YOUR GOAL
Would you please copy the part of the material below that opens with the line containing "22 // 2 = 11." and closes with the line containing "The values agree."? Copy it exactly, and only it.

RECORDS PROVIDED

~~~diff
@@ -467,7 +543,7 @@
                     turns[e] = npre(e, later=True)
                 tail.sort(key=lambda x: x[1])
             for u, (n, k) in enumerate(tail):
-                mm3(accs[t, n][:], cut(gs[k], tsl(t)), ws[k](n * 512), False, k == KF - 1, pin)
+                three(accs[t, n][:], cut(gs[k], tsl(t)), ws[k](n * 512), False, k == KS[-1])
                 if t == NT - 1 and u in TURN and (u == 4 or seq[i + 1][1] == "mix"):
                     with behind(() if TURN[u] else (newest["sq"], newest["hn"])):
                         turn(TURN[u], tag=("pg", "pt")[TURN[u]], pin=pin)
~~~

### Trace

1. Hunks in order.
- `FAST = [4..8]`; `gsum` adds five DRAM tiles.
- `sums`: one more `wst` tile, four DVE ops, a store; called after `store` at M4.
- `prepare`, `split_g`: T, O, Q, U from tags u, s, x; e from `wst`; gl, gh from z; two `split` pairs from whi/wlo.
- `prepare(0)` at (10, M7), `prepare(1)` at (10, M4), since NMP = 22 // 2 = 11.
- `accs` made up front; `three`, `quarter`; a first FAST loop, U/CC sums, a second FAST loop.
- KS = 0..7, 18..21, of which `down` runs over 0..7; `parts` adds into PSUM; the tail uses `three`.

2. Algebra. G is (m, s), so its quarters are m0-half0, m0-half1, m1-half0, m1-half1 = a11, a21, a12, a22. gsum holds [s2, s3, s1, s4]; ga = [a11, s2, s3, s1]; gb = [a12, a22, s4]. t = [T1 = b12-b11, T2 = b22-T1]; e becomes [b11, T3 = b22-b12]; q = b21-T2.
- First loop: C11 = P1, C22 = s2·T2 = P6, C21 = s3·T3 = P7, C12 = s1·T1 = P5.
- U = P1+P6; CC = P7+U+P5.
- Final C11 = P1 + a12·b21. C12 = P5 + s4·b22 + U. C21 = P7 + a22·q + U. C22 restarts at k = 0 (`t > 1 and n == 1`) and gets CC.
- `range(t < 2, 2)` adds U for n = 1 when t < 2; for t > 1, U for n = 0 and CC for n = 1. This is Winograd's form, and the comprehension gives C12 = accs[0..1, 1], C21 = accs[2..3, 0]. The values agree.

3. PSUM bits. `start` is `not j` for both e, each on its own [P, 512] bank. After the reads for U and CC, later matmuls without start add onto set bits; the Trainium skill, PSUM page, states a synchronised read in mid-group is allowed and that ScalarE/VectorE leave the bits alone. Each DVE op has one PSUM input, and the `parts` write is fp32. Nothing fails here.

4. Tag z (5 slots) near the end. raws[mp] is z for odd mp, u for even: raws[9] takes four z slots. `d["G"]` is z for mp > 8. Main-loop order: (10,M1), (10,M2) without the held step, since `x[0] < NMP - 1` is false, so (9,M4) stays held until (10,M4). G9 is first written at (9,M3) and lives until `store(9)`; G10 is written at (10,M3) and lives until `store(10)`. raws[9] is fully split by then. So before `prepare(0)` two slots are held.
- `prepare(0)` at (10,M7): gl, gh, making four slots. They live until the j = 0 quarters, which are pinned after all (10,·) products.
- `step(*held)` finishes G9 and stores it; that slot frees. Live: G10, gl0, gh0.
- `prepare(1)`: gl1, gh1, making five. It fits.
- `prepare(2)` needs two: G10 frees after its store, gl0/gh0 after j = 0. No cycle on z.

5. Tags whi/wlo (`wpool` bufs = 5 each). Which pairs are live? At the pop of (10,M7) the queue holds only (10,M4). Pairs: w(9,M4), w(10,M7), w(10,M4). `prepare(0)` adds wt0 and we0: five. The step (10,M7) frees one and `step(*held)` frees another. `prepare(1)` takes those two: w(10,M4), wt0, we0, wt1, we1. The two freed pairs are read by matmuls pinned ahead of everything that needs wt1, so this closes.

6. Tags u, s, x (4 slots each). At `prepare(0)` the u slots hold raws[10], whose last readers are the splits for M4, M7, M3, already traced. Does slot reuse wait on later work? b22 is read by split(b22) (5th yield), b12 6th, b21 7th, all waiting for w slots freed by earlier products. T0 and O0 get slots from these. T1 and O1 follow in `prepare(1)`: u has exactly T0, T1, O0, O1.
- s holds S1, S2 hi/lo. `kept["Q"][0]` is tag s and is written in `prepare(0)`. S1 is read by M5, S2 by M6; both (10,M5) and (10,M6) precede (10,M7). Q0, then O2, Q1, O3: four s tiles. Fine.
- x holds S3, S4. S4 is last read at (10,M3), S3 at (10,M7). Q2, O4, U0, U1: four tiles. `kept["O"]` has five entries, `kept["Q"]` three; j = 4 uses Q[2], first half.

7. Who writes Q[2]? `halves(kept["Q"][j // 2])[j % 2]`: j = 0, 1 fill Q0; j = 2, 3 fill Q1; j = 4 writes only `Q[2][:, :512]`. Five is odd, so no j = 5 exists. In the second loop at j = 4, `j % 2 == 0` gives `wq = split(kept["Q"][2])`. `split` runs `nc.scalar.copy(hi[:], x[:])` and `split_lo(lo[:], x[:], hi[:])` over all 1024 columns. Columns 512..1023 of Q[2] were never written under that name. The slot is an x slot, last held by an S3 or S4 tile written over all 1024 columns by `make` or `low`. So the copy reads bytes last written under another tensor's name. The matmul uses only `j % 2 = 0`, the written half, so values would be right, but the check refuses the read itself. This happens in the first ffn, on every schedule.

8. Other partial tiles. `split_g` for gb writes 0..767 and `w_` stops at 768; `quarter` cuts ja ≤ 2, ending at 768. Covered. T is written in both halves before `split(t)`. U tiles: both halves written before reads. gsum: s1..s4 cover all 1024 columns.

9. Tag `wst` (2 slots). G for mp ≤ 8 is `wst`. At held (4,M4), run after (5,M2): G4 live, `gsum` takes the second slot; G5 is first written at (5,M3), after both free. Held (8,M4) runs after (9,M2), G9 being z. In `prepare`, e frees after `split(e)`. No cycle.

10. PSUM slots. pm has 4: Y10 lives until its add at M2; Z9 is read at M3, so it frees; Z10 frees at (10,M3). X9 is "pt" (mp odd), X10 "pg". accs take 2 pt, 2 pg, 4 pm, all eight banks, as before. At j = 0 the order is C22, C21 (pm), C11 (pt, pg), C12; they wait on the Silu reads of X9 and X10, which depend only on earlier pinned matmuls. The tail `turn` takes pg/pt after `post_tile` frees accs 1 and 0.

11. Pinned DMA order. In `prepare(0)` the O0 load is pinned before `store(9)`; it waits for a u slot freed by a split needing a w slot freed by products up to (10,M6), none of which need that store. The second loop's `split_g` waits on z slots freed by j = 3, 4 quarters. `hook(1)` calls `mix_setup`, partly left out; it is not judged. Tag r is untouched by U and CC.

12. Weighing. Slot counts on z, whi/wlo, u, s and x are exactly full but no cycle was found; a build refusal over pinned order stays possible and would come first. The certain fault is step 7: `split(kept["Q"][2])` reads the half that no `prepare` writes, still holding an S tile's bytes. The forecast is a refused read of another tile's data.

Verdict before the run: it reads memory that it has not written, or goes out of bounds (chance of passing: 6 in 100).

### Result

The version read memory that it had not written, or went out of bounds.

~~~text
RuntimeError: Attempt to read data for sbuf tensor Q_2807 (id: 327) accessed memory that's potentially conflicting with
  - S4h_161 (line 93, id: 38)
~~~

==

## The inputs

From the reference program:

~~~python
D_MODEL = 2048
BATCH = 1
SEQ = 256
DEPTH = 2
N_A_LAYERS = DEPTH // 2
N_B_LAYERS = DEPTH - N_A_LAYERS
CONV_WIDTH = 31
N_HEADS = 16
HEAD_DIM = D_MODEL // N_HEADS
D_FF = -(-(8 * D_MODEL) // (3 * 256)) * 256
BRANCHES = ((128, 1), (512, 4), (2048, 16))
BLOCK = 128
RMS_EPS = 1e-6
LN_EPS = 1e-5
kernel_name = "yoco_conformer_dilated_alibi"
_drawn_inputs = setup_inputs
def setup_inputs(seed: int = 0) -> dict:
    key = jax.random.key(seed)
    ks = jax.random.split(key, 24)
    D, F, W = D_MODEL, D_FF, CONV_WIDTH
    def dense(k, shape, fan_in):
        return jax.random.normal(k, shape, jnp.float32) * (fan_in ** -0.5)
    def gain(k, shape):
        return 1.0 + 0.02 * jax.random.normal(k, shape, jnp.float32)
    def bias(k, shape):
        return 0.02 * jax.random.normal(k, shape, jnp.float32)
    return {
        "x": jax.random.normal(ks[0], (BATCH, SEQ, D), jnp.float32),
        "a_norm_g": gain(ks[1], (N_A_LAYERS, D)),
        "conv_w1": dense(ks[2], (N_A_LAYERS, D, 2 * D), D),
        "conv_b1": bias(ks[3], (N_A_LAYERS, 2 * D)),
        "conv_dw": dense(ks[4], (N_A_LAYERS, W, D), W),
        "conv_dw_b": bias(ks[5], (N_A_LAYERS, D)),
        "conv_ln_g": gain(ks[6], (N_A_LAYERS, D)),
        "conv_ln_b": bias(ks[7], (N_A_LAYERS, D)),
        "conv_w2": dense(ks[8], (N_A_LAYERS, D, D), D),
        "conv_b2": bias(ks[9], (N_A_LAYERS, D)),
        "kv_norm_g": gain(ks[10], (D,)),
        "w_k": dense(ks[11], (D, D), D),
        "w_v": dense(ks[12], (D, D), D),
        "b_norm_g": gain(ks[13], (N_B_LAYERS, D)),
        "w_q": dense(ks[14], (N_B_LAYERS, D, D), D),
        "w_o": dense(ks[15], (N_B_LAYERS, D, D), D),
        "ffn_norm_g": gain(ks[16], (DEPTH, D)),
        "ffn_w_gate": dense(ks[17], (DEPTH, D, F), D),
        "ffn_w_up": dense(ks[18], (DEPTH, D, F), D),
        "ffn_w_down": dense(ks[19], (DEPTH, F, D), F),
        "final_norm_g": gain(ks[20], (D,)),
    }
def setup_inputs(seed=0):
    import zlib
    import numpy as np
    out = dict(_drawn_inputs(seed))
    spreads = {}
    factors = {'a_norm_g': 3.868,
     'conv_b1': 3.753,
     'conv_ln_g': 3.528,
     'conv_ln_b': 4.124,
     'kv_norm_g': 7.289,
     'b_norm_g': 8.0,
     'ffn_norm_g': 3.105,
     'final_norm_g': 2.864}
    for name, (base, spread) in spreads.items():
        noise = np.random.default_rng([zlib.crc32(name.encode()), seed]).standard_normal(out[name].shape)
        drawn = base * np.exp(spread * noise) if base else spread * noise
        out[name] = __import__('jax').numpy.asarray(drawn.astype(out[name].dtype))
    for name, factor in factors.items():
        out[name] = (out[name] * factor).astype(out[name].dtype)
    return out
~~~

RESPONSE AREA
- `prepare(0)` at (10, M7), `prepare(1)` at (10, M4), since NMP = 22 // 2 = 11.
- `accs` made up front; `three`, `quarter`; a first FAST loop, U/CC sums, a second FAST loop.
- KS = 0..7, 18..21, of which `down` runs over 0..7; `parts` adds into PSUM; the tail uses `three`.

2. Algebra. G is (m, s), so its quarters are m0-half0, m0-half1, m1-half0, m1-half1 = a11, a21, a12, a22. gsum holds [s2, s3, s1, s4]; ga = [a11, s2, s3, s1]; gb = [a12, a22, s4]. t = [T1 = b12-b11, T2 = b22-T1]; e becomes [b11, T3 = b22-b12]; q = b21-T2.
- First loop: C11 = P1, C22 = s2·T2 = P6, C21 = s3·T3 = P7, C12 = s1·T1 = P5.
- U = P1+P6; CC = P7+U+P5.
- Final C11 = P1 + a12·b21. C12 = P5 + s4·b22 + U. C21 = P7 + a22·q + U. C22 restarts at k = 0 (`t > 1 and n == 1`) and gets CC.
- `range(t < 2, 2)` adds U for n = 1 when t < 2; for t > 1, U for n = 0 and CC for n = 1. This is Winograd's form, and the comprehension gives C12 = accs[0..1, 1], C21 = accs[2..3, 0]. The values agree.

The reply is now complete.